Description of the task:
Of all the entries below, retype only the lines from the one with "puts its last" through the one with "their first read?", exactly as they appear.

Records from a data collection
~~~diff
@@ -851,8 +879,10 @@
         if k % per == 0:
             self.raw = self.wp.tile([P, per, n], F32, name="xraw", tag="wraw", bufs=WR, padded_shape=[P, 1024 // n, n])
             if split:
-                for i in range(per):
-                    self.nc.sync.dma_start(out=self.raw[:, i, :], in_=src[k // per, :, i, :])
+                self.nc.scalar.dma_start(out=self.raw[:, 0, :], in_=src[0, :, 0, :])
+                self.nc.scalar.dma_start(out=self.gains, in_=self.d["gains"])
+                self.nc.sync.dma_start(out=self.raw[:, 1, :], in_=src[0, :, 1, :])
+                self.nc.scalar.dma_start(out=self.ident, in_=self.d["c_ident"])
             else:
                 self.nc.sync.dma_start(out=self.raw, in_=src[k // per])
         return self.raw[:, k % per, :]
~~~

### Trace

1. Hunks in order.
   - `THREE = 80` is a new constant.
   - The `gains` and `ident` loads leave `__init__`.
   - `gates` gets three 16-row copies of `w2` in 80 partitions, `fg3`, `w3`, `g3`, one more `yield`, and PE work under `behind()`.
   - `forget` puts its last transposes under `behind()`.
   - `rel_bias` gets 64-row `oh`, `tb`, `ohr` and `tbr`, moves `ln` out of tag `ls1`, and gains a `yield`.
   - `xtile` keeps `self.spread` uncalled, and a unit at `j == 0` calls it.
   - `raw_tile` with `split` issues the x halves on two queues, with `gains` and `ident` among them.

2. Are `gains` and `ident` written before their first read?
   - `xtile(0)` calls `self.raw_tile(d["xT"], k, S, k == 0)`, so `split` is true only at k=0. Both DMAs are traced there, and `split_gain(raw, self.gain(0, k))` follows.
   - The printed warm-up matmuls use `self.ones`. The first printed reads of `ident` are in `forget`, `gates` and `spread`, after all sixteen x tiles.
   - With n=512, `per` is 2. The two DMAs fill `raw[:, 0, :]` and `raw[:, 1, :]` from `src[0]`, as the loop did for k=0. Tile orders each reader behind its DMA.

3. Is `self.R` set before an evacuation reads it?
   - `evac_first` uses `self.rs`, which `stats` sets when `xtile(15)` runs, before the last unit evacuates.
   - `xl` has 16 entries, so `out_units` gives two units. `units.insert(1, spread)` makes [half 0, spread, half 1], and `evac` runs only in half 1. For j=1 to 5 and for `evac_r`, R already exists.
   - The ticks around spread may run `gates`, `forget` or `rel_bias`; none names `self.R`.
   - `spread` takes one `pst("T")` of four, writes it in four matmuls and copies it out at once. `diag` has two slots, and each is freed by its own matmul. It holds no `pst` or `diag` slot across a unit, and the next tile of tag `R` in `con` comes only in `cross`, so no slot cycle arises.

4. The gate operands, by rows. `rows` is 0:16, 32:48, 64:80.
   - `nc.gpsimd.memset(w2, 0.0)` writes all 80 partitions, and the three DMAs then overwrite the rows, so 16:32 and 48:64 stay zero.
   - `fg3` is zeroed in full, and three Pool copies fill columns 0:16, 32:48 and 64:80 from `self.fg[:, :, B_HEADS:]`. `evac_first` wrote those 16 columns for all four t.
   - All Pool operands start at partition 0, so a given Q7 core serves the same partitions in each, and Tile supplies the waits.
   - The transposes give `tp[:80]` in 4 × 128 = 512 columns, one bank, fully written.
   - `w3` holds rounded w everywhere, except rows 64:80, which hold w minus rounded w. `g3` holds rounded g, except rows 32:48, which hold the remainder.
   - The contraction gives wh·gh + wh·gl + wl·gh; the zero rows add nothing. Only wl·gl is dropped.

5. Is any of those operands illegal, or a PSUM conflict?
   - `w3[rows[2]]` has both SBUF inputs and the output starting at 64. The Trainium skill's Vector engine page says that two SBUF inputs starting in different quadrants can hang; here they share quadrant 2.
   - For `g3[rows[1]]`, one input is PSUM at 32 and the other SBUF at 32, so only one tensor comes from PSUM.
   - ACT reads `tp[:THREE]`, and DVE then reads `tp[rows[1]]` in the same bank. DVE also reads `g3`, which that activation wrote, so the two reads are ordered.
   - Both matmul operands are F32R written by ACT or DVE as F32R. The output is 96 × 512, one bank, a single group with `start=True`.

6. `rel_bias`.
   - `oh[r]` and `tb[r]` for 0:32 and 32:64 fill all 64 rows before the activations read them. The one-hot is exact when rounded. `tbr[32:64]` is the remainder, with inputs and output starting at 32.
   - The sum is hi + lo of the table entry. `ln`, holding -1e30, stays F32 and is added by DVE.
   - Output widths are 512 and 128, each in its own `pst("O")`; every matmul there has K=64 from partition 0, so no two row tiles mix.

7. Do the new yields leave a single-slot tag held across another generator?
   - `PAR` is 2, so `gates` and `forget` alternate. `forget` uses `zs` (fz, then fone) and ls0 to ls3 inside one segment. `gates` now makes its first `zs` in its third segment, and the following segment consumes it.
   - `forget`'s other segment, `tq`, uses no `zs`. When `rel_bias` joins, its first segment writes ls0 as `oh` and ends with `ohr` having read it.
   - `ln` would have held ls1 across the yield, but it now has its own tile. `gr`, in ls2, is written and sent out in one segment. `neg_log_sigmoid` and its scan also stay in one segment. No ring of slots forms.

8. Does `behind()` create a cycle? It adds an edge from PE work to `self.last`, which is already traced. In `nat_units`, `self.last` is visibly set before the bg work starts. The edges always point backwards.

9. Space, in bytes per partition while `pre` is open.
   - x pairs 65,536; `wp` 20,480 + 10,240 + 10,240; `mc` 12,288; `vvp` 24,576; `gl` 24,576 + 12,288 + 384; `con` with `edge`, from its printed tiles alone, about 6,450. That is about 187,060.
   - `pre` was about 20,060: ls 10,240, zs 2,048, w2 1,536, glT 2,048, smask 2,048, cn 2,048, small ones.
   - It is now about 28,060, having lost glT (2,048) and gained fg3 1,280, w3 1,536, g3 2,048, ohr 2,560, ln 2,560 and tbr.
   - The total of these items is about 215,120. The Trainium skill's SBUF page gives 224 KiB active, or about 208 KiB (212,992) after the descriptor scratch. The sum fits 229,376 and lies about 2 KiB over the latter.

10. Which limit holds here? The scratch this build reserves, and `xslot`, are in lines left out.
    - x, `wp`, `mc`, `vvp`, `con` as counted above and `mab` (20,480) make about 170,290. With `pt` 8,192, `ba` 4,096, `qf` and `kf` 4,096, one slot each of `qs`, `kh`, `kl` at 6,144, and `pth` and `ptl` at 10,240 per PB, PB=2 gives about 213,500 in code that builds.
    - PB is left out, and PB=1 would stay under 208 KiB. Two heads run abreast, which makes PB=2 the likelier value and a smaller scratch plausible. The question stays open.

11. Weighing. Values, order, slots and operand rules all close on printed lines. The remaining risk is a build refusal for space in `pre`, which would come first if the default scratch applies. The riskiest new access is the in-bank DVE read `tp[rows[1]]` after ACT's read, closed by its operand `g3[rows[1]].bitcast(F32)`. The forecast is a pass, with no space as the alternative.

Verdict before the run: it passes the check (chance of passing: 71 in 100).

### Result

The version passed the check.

Response for this exercise:
   - `forget` puts its last transposes under `behind()`.
   - `rel_bias` gets 64-row `oh`, `tb`, `ohr` and `tbr`, moves `ln` out of tag `ls1`, and gains a `yield`.
   - `xtile` keeps `self.spread` uncalled, and a unit at `j == 0` calls it.
   - `raw_tile` with `split` issues the x halves on two queues, with `gains` and `ident` among them.

2. Are `gains` and `ident` written before their first read?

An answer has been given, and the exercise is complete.